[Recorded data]
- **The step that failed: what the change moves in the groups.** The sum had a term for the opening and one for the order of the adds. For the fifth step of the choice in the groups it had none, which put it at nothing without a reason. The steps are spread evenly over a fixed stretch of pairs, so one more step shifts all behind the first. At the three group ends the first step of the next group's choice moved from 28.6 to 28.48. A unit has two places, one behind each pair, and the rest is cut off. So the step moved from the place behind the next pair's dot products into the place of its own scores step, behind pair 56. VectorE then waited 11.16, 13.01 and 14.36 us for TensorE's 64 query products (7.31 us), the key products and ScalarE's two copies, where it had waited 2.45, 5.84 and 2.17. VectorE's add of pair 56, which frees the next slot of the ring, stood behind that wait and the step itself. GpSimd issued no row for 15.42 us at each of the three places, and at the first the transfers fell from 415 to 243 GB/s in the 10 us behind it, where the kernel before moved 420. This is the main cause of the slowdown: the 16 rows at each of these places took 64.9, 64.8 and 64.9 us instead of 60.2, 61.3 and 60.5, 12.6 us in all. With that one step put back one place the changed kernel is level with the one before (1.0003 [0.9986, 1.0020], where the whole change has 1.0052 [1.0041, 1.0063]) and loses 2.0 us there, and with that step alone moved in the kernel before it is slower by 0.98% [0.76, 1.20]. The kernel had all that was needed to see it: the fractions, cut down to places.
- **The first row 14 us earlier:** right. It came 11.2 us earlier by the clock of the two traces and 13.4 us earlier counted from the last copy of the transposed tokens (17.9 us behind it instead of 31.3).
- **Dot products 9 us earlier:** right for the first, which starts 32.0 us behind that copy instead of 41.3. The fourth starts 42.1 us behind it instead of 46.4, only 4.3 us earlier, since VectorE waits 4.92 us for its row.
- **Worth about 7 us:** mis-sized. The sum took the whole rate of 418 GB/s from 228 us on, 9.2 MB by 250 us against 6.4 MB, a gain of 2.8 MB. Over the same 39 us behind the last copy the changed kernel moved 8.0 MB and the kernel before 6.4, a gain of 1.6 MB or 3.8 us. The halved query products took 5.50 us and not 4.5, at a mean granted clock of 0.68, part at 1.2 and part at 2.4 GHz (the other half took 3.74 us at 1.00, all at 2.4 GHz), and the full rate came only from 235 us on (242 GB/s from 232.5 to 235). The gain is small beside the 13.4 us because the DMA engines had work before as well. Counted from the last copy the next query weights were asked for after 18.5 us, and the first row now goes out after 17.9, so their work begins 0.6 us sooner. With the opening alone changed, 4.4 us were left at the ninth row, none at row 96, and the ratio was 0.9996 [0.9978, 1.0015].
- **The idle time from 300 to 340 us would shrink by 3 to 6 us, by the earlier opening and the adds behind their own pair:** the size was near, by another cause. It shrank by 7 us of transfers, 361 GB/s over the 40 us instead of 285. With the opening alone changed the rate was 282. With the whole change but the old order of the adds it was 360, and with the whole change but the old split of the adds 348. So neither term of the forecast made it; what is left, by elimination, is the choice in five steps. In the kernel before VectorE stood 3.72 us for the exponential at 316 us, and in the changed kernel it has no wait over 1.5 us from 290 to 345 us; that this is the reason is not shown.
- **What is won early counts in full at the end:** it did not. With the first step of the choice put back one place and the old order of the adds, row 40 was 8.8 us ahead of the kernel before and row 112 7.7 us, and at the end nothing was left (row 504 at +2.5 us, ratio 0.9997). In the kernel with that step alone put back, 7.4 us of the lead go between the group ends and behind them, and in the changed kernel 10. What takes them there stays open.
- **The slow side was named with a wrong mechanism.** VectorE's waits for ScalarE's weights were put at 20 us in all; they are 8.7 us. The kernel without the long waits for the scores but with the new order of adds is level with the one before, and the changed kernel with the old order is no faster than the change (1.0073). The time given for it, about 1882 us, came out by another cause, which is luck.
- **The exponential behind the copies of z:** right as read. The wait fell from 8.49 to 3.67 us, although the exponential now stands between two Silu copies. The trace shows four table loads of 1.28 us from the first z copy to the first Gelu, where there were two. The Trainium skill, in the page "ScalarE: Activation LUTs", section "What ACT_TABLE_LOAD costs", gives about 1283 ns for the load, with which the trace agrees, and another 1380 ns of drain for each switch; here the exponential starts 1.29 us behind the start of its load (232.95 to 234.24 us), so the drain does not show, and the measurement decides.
--
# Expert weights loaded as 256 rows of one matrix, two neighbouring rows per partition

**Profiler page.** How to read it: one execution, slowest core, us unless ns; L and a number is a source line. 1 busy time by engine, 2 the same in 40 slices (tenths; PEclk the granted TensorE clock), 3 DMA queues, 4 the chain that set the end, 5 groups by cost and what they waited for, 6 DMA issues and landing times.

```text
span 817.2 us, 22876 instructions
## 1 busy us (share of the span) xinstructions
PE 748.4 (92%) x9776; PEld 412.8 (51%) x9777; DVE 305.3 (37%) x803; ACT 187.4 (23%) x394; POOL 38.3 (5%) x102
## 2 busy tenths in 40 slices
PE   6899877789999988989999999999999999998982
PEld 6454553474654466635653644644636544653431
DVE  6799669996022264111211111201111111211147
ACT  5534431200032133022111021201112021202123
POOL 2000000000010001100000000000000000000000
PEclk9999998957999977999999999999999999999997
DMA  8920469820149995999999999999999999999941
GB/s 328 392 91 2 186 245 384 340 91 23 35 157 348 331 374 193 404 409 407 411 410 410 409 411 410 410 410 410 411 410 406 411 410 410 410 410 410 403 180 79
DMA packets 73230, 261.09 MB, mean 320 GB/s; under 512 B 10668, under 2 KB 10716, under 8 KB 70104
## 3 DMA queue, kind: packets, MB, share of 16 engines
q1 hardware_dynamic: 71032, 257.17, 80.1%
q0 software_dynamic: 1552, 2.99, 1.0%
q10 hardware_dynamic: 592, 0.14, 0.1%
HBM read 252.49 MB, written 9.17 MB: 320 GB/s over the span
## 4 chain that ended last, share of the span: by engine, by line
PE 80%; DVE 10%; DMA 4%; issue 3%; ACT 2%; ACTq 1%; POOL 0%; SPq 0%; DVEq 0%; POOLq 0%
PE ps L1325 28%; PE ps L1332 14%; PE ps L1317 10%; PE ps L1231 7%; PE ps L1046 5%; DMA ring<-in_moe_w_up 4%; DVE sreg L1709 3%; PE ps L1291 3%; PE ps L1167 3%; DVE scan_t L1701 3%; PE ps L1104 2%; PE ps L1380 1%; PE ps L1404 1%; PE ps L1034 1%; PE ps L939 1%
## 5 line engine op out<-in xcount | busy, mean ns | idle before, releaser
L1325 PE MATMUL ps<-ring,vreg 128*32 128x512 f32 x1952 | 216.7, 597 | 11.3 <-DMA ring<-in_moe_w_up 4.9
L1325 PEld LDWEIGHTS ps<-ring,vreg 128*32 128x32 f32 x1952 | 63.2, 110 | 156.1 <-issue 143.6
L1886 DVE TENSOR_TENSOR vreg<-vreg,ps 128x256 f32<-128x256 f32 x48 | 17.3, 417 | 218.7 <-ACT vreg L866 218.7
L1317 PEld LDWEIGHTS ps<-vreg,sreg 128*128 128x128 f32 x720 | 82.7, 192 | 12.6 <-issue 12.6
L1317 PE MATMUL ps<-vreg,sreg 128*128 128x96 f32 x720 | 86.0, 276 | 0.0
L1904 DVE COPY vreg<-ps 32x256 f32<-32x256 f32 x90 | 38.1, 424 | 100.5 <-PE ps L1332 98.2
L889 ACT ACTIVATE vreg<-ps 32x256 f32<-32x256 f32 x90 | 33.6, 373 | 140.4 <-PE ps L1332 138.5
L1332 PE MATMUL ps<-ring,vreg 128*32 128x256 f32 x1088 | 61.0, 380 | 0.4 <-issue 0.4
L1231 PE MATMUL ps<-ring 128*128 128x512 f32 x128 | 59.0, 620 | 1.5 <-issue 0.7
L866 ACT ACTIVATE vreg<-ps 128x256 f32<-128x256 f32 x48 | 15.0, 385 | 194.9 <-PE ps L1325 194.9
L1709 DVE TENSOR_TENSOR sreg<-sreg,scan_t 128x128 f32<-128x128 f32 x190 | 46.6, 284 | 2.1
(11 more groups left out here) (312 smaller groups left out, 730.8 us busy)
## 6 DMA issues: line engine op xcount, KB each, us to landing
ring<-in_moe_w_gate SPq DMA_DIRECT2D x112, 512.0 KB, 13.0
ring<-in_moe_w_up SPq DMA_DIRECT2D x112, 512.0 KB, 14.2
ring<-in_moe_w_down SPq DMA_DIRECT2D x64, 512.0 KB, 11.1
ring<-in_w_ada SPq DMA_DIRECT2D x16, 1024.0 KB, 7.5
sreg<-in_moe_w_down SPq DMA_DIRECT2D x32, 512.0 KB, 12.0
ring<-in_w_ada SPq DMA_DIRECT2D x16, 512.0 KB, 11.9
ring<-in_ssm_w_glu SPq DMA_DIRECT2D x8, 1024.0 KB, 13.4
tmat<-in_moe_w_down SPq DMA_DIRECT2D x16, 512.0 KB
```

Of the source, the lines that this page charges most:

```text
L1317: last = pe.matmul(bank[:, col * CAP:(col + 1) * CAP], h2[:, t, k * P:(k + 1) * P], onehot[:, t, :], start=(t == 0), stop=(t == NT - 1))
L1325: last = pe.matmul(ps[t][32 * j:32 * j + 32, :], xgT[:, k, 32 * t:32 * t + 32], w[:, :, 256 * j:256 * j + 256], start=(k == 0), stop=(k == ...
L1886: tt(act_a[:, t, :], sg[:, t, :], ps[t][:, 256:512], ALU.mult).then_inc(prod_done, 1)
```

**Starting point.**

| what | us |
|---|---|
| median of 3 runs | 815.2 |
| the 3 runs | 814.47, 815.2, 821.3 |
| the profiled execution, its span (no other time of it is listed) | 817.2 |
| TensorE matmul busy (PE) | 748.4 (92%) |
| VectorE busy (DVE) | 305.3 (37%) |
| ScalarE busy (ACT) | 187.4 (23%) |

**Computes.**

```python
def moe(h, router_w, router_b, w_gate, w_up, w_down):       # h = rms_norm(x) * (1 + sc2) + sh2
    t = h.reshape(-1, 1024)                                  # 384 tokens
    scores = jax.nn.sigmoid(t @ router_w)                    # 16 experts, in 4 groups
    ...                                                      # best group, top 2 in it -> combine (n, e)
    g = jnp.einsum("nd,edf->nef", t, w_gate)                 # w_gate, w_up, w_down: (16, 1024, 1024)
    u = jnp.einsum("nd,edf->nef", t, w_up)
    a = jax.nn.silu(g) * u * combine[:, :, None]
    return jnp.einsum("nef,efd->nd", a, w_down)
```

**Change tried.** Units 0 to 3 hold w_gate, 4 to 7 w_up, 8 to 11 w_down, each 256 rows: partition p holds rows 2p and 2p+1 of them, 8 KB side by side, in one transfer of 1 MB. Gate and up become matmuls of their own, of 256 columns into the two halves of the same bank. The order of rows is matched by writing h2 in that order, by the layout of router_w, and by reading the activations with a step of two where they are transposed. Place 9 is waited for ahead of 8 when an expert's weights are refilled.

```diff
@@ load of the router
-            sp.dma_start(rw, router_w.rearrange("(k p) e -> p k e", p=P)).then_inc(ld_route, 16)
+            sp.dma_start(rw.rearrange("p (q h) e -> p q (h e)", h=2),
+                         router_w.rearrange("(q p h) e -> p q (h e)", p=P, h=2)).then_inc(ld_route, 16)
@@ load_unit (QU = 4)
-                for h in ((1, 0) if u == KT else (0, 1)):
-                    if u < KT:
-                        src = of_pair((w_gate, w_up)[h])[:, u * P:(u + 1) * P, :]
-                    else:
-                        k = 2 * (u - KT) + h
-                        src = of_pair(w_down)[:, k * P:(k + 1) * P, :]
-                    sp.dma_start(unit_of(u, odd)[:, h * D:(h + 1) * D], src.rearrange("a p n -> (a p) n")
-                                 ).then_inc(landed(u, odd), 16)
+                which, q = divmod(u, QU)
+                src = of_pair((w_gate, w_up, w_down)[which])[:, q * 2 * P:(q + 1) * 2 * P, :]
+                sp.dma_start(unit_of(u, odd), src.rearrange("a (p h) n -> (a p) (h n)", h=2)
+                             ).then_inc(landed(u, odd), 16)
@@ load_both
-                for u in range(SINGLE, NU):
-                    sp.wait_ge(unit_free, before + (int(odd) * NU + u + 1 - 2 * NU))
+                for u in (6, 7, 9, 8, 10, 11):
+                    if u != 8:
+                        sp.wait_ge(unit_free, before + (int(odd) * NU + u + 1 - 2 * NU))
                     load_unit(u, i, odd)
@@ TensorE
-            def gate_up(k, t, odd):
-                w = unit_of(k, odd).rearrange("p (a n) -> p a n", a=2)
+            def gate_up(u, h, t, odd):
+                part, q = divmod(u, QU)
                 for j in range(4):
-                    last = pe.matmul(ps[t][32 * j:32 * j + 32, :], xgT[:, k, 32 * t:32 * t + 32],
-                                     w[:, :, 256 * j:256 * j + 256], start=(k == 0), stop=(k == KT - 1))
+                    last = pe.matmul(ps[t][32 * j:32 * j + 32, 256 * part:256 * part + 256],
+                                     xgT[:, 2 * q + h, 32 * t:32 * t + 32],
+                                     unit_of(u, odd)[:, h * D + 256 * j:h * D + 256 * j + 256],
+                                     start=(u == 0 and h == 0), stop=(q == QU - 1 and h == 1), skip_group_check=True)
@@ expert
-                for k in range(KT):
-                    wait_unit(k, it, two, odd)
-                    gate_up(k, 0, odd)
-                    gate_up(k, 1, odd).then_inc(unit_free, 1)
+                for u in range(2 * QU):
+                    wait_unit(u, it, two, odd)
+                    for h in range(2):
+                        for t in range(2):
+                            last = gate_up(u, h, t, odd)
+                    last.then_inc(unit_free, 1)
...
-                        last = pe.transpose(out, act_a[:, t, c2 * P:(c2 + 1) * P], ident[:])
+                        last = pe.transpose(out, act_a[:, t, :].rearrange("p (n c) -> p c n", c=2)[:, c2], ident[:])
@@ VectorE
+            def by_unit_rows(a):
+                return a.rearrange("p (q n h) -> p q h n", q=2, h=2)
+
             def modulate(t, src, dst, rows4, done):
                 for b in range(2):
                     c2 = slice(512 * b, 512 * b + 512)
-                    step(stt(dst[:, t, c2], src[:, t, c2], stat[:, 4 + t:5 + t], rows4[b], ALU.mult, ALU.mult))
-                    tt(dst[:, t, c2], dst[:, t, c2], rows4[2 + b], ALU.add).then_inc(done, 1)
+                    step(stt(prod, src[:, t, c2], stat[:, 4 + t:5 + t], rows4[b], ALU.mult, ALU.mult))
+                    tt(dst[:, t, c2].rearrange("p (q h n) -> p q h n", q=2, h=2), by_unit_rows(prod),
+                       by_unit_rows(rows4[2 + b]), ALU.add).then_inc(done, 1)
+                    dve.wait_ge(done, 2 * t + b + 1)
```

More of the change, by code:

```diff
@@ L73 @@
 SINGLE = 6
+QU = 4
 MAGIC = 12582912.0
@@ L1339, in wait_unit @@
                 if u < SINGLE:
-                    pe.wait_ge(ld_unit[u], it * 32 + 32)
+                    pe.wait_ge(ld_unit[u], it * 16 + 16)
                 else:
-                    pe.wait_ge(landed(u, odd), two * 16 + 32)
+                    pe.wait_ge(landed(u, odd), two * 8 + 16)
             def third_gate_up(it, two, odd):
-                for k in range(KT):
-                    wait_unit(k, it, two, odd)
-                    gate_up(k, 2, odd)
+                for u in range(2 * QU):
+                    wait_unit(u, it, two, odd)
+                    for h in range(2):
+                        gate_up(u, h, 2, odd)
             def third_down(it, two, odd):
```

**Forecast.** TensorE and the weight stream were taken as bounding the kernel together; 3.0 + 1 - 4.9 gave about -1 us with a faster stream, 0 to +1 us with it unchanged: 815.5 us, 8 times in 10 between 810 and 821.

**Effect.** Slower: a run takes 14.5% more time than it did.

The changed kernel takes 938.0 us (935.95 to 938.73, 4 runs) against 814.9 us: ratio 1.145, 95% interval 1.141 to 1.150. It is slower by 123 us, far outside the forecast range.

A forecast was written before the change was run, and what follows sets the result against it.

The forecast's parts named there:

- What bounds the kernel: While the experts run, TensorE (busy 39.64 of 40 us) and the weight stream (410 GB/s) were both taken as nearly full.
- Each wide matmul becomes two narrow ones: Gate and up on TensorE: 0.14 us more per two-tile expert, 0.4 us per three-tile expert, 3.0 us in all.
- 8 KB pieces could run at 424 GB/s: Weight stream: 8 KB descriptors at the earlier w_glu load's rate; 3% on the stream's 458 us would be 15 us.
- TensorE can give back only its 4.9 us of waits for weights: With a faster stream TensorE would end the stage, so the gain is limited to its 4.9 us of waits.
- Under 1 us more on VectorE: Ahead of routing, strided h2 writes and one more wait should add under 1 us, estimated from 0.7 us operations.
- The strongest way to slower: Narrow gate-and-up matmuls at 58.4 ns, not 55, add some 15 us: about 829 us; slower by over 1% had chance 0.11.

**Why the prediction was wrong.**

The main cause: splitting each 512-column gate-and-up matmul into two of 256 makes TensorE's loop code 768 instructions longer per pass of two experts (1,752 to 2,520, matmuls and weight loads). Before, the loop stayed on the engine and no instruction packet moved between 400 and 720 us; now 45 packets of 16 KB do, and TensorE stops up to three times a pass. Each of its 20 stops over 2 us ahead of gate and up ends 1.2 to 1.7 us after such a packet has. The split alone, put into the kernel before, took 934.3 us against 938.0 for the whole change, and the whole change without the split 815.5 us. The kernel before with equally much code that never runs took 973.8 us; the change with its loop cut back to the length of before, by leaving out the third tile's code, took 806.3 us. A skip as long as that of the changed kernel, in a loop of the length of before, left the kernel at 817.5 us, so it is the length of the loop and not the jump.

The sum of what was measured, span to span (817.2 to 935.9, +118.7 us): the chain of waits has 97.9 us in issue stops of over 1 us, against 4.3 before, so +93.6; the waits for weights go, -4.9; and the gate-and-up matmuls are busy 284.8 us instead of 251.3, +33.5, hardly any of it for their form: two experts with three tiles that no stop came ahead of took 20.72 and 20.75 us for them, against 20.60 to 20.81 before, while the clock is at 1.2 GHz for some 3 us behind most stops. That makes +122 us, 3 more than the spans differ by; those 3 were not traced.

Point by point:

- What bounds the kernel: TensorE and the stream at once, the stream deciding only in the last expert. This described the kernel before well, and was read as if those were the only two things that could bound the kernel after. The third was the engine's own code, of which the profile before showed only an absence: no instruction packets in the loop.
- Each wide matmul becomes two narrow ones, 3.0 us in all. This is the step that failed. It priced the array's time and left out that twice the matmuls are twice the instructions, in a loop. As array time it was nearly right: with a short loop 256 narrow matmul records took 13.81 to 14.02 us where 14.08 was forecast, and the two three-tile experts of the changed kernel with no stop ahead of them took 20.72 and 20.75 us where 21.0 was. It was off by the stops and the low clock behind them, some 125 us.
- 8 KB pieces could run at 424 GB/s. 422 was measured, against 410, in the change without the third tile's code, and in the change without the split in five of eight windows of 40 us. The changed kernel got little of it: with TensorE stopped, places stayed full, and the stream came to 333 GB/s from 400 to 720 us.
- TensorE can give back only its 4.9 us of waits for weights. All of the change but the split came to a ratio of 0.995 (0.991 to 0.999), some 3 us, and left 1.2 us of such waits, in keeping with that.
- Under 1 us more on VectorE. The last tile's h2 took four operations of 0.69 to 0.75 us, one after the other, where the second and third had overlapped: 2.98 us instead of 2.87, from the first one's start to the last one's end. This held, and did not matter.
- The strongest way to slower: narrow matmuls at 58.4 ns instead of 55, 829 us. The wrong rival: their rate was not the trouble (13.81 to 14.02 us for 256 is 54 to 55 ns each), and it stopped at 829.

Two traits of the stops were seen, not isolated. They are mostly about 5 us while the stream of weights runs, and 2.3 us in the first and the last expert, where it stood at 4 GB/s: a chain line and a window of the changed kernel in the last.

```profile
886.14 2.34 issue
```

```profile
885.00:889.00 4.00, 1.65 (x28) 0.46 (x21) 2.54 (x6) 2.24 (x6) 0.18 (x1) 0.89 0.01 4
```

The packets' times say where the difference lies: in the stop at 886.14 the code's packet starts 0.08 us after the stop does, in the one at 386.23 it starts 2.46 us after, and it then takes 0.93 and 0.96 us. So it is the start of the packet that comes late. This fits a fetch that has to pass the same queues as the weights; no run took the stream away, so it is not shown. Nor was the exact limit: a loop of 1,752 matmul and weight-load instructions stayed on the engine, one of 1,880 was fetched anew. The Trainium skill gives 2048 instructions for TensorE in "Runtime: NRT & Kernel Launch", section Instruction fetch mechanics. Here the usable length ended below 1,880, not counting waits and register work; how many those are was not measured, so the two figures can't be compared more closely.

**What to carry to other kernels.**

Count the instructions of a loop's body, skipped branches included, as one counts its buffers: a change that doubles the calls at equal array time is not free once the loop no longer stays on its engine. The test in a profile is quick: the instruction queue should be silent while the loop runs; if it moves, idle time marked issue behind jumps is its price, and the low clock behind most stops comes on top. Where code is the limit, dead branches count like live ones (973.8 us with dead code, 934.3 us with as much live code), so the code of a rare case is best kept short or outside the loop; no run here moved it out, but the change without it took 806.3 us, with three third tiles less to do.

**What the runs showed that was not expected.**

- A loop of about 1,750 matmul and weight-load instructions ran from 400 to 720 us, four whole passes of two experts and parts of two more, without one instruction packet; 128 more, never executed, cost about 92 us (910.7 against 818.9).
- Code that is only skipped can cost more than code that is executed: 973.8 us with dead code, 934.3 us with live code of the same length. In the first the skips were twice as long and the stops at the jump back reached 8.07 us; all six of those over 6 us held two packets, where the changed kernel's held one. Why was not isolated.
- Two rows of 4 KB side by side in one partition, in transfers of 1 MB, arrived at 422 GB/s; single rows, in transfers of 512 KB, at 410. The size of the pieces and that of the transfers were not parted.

§ **TASK OBJECTIVE**
Once a line of the records is found to contain "xcount", copy it out.

§ **RESULT OF THE EXERCISE**
## 5 line engine op out<-in xcount | busy, mean ns | idle before, releaser
## 6 DMA issues: line engine op xcount, KB each, us to landing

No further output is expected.